→ **Work required**: Repeat exactly, and only, the lines below starting at the line that contains "loads w_out through" and ending at the line that contains "some risk left.", inclusive of both.

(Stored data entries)
============================================================
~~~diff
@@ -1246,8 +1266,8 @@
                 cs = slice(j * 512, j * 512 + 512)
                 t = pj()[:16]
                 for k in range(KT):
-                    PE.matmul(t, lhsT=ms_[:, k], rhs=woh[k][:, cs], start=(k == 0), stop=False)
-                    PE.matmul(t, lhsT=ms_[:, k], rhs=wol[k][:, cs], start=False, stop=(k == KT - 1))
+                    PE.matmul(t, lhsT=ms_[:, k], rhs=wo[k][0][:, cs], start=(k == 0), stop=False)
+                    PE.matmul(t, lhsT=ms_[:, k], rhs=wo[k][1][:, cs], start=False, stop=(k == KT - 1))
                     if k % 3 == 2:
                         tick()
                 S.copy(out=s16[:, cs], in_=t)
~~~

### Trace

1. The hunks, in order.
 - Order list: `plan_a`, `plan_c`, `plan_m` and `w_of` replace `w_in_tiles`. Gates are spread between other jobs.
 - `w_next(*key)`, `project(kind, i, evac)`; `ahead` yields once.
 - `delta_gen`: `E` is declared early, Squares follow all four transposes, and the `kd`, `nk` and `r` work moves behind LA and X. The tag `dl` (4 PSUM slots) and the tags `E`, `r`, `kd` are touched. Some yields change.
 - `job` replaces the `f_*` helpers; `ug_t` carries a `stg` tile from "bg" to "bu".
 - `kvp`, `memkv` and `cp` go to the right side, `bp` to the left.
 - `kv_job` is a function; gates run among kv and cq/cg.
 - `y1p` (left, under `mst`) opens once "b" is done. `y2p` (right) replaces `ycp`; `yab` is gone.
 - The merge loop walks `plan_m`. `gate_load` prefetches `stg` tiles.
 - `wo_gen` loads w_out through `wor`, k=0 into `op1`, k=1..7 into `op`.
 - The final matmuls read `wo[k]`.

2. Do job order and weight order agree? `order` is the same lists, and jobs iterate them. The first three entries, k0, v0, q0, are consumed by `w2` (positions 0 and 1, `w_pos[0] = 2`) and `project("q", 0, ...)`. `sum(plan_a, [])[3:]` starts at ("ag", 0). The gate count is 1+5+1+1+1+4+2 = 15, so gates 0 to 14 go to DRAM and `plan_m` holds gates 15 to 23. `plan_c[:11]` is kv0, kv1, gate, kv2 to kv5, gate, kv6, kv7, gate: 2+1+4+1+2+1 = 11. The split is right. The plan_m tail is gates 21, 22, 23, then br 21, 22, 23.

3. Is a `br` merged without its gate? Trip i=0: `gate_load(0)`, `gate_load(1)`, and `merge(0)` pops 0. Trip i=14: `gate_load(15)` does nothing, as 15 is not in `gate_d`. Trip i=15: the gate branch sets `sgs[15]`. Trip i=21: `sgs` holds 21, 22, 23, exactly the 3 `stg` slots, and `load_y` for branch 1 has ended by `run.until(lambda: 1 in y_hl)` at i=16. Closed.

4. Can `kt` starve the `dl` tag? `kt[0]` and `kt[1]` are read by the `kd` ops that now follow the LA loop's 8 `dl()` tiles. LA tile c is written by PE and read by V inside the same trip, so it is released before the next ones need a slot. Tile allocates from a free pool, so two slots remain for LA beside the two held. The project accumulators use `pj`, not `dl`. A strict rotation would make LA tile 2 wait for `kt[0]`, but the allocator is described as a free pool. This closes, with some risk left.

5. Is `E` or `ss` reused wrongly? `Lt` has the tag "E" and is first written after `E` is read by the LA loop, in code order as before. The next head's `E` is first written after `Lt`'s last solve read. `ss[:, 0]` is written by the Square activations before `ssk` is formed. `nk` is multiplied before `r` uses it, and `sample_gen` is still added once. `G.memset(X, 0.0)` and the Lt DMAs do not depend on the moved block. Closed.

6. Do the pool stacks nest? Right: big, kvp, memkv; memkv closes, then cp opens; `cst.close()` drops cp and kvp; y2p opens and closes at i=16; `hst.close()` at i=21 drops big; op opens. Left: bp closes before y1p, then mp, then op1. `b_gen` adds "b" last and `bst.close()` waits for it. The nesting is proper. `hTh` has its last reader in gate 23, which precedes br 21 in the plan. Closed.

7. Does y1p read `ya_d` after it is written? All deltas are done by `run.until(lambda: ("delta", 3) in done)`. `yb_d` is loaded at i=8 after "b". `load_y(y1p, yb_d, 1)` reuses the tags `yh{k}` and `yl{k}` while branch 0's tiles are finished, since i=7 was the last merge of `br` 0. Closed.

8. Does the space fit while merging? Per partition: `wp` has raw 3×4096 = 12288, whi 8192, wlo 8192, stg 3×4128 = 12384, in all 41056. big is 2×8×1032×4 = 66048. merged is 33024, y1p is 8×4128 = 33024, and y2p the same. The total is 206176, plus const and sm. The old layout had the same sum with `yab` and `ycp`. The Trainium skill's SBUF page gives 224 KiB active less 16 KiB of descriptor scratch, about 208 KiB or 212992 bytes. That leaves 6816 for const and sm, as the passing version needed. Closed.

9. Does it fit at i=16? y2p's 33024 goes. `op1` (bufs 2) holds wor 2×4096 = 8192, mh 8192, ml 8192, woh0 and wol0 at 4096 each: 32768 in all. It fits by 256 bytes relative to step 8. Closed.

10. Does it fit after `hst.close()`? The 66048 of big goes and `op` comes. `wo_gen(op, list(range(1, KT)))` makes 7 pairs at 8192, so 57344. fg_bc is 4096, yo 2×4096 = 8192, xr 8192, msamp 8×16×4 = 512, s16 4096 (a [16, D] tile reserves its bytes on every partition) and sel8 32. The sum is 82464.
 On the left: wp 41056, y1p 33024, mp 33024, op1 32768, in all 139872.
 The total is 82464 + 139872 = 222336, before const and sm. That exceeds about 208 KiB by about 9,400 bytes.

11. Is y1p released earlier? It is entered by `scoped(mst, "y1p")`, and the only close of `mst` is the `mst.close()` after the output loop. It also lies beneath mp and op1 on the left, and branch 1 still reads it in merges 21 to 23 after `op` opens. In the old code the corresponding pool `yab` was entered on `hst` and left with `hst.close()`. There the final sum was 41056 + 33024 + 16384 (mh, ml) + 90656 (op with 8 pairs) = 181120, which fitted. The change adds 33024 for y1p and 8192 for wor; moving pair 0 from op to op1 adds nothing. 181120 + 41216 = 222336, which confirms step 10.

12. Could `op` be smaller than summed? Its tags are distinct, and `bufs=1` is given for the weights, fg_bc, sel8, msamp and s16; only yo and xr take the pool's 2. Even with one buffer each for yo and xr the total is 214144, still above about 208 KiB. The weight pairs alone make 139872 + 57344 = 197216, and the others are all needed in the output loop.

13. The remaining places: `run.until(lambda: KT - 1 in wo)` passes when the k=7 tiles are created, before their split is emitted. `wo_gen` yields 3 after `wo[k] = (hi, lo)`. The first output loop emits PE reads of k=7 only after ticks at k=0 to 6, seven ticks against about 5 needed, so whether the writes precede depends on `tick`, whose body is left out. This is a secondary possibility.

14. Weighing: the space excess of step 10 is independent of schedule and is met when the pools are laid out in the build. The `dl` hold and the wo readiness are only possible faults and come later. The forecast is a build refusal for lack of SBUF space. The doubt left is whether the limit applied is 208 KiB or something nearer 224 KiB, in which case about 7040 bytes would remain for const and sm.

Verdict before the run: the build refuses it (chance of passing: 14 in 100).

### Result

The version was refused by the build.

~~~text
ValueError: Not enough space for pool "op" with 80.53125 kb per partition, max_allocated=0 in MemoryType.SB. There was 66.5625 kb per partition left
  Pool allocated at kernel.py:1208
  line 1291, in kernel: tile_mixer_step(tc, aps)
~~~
============================================================
→ **Response area**:
 - `wo_gen` loads w_out through `wor`, k=0 into `op1`, k=1..7 into `op`.
 - The final matmuls read `wo[k]`.

2. Do job order and weight order agree? `order` is the same lists, and jobs iterate them. The first three entries, k0, v0, q0, are consumed by `w2` (positions 0 and 1, `w_pos[0] = 2`) and `project("q", 0, ...)`. `sum(plan_a, [])[3:]` starts at ("ag", 0). The gate count is 1+5+1+1+1+4+2 = 15, so gates 0 to 14 go to DRAM and `plan_m` holds gates 15 to 23. `plan_c[:11]` is kv0, kv1, gate, kv2 to kv5, gate, kv6, kv7, gate: 2+1+4+1+2+1 = 11. The split is right. The plan_m tail is gates 21, 22, 23, then br 21, 22, 23.

3. Is a `br` merged without its gate? Trip i=0: `gate_load(0)`, `gate_load(1)`, and `merge(0)` pops 0. Trip i=14: `gate_load(15)` does nothing, as 15 is not in `gate_d`. Trip i=15: the gate branch sets `sgs[15]`. Trip i=21: `sgs` holds 21, 22, 23, exactly the 3 `stg` slots, and `load_y` for branch 1 has ended by `run.until(lambda: 1 in y_hl)` at i=16. Closed.

4. Can `kt` starve the `dl` tag? `kt[0]` and `kt[1]` are read by the `kd` ops that now follow the LA loop's 8 `dl()` tiles. LA tile c is written by PE and read by V inside the same trip, so it is released before the next ones need a slot. Tile allocates from a free pool, so two slots remain for LA beside the two held. The project accumulators use `pj`, not `dl`. A strict rotation would make LA tile 2 wait for `kt[0]`, but the allocator is described as a free pool. This closes, with some risk left.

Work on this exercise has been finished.